SOURCE DATA Block Start

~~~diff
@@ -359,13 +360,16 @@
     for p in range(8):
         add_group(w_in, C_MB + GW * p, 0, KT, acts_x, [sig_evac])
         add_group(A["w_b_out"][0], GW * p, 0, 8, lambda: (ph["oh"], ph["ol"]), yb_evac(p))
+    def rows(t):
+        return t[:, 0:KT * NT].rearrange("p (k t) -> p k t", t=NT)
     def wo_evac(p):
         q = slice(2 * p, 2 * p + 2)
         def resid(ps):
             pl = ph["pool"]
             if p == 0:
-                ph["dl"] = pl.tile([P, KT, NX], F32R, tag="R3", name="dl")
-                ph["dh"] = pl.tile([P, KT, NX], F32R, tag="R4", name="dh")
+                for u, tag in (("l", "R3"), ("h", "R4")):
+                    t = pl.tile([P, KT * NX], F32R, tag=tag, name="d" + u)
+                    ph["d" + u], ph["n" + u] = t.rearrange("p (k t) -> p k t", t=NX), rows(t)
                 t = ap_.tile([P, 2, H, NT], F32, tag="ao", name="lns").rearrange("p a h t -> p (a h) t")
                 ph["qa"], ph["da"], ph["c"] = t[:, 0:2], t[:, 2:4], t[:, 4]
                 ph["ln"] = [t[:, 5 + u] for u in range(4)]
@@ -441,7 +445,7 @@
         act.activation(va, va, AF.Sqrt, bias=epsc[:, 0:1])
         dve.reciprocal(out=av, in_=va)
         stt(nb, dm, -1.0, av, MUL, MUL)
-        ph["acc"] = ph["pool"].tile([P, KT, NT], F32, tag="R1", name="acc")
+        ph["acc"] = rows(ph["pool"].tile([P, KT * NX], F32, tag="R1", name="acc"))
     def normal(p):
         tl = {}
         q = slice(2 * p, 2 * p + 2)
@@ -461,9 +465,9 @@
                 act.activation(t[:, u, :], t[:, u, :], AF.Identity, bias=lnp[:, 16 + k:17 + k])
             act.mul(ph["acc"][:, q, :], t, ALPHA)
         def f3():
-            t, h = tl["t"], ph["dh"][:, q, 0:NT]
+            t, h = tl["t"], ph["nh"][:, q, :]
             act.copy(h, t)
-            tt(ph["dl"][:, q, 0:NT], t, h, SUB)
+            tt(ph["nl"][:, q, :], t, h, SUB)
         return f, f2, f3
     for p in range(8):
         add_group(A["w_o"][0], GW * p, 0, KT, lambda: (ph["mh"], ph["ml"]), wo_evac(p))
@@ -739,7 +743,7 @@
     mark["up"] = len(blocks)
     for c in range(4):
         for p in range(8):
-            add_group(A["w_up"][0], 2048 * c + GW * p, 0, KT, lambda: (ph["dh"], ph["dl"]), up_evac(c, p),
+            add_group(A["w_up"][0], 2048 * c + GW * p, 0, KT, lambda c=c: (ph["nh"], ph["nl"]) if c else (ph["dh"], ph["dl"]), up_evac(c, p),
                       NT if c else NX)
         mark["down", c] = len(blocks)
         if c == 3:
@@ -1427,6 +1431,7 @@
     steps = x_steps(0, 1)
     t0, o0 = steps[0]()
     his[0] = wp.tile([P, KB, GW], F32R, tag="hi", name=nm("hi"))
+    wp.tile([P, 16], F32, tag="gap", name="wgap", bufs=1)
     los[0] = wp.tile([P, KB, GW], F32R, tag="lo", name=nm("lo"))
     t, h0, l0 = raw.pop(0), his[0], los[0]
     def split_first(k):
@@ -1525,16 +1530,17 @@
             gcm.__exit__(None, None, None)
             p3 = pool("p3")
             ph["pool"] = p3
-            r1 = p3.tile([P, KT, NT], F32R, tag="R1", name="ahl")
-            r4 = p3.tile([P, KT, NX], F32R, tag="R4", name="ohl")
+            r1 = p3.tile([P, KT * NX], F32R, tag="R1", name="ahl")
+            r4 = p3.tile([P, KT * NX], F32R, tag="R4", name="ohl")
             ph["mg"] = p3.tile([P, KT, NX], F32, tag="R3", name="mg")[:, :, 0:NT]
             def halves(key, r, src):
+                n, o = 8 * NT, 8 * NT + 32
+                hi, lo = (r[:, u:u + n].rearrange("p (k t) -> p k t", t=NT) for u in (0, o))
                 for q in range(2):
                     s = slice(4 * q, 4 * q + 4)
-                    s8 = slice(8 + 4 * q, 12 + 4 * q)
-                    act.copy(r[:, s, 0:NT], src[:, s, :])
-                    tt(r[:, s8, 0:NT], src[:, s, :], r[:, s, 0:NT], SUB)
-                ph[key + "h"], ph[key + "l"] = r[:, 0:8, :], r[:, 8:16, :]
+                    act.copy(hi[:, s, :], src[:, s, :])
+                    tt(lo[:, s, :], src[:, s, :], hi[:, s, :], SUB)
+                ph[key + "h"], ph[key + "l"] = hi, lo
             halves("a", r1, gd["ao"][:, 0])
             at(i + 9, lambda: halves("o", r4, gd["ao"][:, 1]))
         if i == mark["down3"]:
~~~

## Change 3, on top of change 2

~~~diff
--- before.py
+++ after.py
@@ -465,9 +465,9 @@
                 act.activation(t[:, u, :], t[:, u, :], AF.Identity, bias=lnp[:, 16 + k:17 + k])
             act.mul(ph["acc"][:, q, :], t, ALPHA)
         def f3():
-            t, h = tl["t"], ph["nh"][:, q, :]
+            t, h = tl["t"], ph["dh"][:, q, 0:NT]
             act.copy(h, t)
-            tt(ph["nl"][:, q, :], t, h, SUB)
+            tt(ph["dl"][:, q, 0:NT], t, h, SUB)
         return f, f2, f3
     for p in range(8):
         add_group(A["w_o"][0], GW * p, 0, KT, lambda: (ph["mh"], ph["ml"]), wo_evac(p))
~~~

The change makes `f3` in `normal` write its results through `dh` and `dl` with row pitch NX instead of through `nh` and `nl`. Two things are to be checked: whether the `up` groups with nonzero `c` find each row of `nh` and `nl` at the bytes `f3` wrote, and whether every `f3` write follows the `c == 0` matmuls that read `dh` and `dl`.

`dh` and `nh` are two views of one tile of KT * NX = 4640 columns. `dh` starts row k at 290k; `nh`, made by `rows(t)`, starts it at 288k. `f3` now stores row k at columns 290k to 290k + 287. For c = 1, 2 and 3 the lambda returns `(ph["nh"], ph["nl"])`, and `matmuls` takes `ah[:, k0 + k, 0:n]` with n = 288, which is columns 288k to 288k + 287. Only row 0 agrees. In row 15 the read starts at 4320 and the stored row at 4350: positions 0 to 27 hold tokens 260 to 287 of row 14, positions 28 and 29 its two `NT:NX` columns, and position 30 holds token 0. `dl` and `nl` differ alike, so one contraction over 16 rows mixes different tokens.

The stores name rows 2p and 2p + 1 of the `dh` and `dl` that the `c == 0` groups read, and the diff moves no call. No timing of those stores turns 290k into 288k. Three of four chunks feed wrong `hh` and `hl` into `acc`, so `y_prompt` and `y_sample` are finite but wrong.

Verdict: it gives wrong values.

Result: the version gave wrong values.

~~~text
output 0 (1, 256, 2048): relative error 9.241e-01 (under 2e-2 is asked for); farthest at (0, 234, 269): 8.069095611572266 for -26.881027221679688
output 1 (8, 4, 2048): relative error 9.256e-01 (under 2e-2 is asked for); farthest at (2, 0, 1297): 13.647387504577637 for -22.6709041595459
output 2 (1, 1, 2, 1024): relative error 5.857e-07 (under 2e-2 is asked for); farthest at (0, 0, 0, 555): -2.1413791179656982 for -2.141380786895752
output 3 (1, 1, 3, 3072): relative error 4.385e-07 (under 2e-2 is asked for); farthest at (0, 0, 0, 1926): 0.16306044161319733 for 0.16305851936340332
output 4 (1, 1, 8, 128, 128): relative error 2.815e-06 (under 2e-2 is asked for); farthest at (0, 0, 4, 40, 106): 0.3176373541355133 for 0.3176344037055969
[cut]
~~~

SOURCE DATA Block End

§ PROBLEM
Copy out all of the records above with nothing altered.

§ REPLY
~~~diff
@@ -359,13 +360,16 @@
     for p in range(8):
         add_group(w_in, C_MB + GW * p, 0, KT, acts_x, [sig_evac])
         add_group(A["w_b_out"][0], GW * p, 0, 8, lambda: (ph["oh"], ph["ol"]), yb_evac(p))
+    def rows(t):
+        return t[:, 0:KT * NT].rearrange("p (k t) -> p k t", t=NT)
     def wo_evac(p):
         q = slice(2 * p, 2 * p + 2)
         def resid(ps):
             pl = ph["pool"]
             if p == 0:
-                ph["dl"] = pl.tile([P, KT, NX], F32R, tag="R3", name="dl")
-                ph["dh"] = pl.tile([P, KT, NX], F32R, tag="R4", name="dh")
+                for u, tag in (("l", "R3"), ("h", "R4")):
+                    t = pl.tile([P, KT * NX], F32R, tag=tag, name="d" + u)
+                    ph["d" + u], ph["n" + u] = t.rearrange("p (k t) -> p k t", t=NX), rows(t)
                 t = ap_.tile([P, 2, H, NT], F32, tag="ao", name="lns").rearrange("p a h t -> p (a h) t")
                 ph["qa"], ph["da"], ph["c"] = t[:, 0:2], t[:, 2:4], t[:, 4]
                 ph["ln"] = [t[:, 5 + u] for u in range(4)]
@@ -441,7 +445,7 @@
         act.activation(va, va, AF.Sqrt, bias=epsc[:, 0:1])
         dve.reciprocal(out=av, in_=va)
         stt(nb, dm, -1.0, av, MUL, MUL)
-        ph["acc"] = ph["pool"].tile([P, KT, NT], F32, tag="R1", name="acc")
+        ph["acc"] = rows(ph["pool"].tile([P, KT * NX], F32, tag="R1", name="acc"))
     def normal(p):
         tl = {}
         q = slice(2 * p, 2 * p + 2)
@@ -461,9 +465,9 @@
                 act.activation(t[:, u, :], t[:, u, :], AF.Identity, bias=lnp[:, 16 + k:17 + k])
             act.mul(ph["acc"][:, q, :], t, ALPHA)
         def f3():
-            t, h = tl["t"], ph["dh"][:, q, 0:NT]
+            t, h = tl["t"], ph["nh"][:, q, :]
             act.copy(h, t)
-            tt(ph["dl"][:, q, 0:NT], t, h, SUB)
+            tt(ph["nl"][:, q, :], t, h, SUB)
         return f, f2, f3
     for p in range(8):
         add_group(A["w_o"][0], GW * p, 0, KT, lambda: (ph["mh"], ph["ml"]), wo_evac(p))
@@ -739,7 +743,7 @@
     mark["up"] = len(blocks)
     for c in range(4):
         for p in range(8):
-            add_group(A["w_up"][0], 2048 * c + GW * p, 0, KT, lambda: (ph["dh"], ph["dl"]), up_evac(c, p),
+            add_group(A["w_up"][0], 2048 * c + GW * p, 0, KT, lambda c=c: (ph["nh"], ph["nl"]) if c else (ph["dh"], ph["dl"]), up_evac(c, p),
                       NT if c else NX)
         mark["down", c] = len(blocks)
         if c == 3:
@@ -1427,6 +1431,7 @@
     steps = x_steps(0, 1)
     t0, o0 = steps[0]()
     his[0] = wp.tile([P, KB, GW], F32R, tag="hi", name=nm("hi"))
+    wp.tile([P, 16], F32, tag="gap", name="wgap", bufs=1)
     los[0] = wp.tile([P, KB, GW], F32R, tag="lo", name=nm("lo"))
     t, h0, l0 = raw.pop(0), his[0], los[0]
     def split_first(k):
@@ -1525,16 +1530,17 @@
             gcm.__exit__(None, None, None)
             p3 = pool("p3")
             ph["pool"] = p3
-            r1 = p3.tile([P, KT, NT], F32R, tag="R1", name="ahl")
-            r4 = p3.tile([P, KT, NX], F32R, tag="R4", name="ohl")
+            r1 = p3.tile([P, KT * NX], F32R, tag="R1", name="ahl")
+            r4 = p3.tile([P, KT * NX], F32R, tag="R4", name="ohl")
             ph["mg"] = p3.tile([P, KT, NX], F32, tag="R3", name="mg")[:, :, 0:NT]
             def halves(key, r, src):
+                n, o = 8 * NT, 8 * NT + 32
+                hi, lo = (r[:, u:u + n].rearrange("p (k t) -> p k t", t=NT) for u in (0, o))
                 for q in range(2):
                     s = slice(4 * q, 4 * q + 4)
-                    s8 = slice(8 + 4 * q, 12 + 4 * q)
-                    act.copy(r[:, s, 0:NT], src[:, s, :])
-                    tt(r[:, s8, 0:NT], src[:, s, :], r[:, s, 0:NT], SUB)
-                ph[key + "h"], ph[key + "l"] = r[:, 0:8, :], r[:, 8:16, :]
+                    act.copy(hi[:, s, :], src[:, s, :])
+                    tt(lo[:, s, :], src[:, s, :], hi[:, s, :], SUB)
+                ph[key + "h"], ph[key + "l"] = hi, lo
             halves("a", r1, gd["ao"][:, 0])
             at(i + 9, lambda: halves("o", r4, gd["ao"][:, 1]))
         if i == mark["down3"]:
~~~

## Change 3, on top of change 2

~~~diff
--- before.py
+++ after.py
@@ -465,9 +465,9 @@
                 act.activation(t[:, u, :], t[:, u, :], AF.Identity, bias=lnp[:, 16 + k:17 + k])
             act.mul(ph["acc"][:, q, :], t, ALPHA)
         def f3():
-            t, h = tl["t"], ph["nh"][:, q, :]
+            t, h = tl["t"], ph["dh"][:, q, 0:NT]
             act.copy(h, t)
-            tt(ph["nl"][:, q, :], t, h, SUB)
+            tt(ph["dl"][:, q, 0:NT], t, h, SUB)
         return f, f2, f3
     for p in range(8):
         add_group(A["w_o"][0], GW * p, 0, KT, lambda: (ph["mh"], ph["ml"]), wo_evac(p))
~~~

The change makes `f3` in `normal` write its results through `dh` and `dl` with row pitch NX instead of through `nh` and `nl`. Two things are to be checked: whether the `up` groups with nonzero `c` find each row of `nh` and `nl` at the bytes `f3` wrote, and whether every `f3` write follows the `c == 0` matmuls that read `dh` and `dl`.

`dh` and `nh` are two views of one tile of KT * NX = 4640 columns. `dh` starts row k at 290k; `nh`, made by `rows(t)`, starts it at 288k. `f3` now stores row k at columns 290k to 290k + 287. For c = 1, 2 and 3 the lambda returns `(ph["nh"], ph["nl"])`, and `matmuls` takes `ah[:, k0 + k, 0:n]` with n = 288, which is columns 288k to 288k + 287. Only row 0 agrees. In row 15 the read starts at 4320 and the stored row at 4350: positions 0 to 27 hold tokens 260 to 287 of row 14, positions 28 and 29 its two `NT:NX` columns, and position 30 holds token 0. `dl` and `nl` differ alike, so one contraction over 16 rows mixes different tokens.

The stores name rows 2p and 2p + 1 of the `dh` and `dl` that the `c == 0` groups read, and the diff moves no call. No timing of those stores turns 290k into 288k. Three of four chunks feed wrong `hh` and `hl` into `acc`, so `y_prompt` and `y_sample` are finite but wrong.

Verdict: it gives wrong values.

Result: the version gave wrong values.

~~~text
output 0 (1, 256, 2048): relative error 9.241e-01 (under 2e-2 is asked for); farthest at (0, 234, 269): 8.069095611572266 for -26.881027221679688
output 1 (8, 4, 2048): relative error 9.256e-01 (under 2e-2 is asked for); farthest at (2, 0, 1297): 13.647387504577637 for -22.6709041595459
output 2 (1, 1, 2, 1024): relative error 5.857e-07 (under 2e-2 is asked for); farthest at (0, 0, 0, 555): -2.1413791179656982 for -2.141380786895752
output 3 (1, 1, 3, 3072): relative error 4.385e-07 (under 2e-2 is asked for); farthest at (0, 0, 0, 1926): 0.16306044161319733 for 0.16305851936340332
output 4 (1, 1, 8, 128, 128): relative error 2.815e-06 (under 2e-2 is asked for); farthest at (0, 0, 4, 40, 106): 0.3176373541355133 for 0.3176344037055969
[cut]
~~~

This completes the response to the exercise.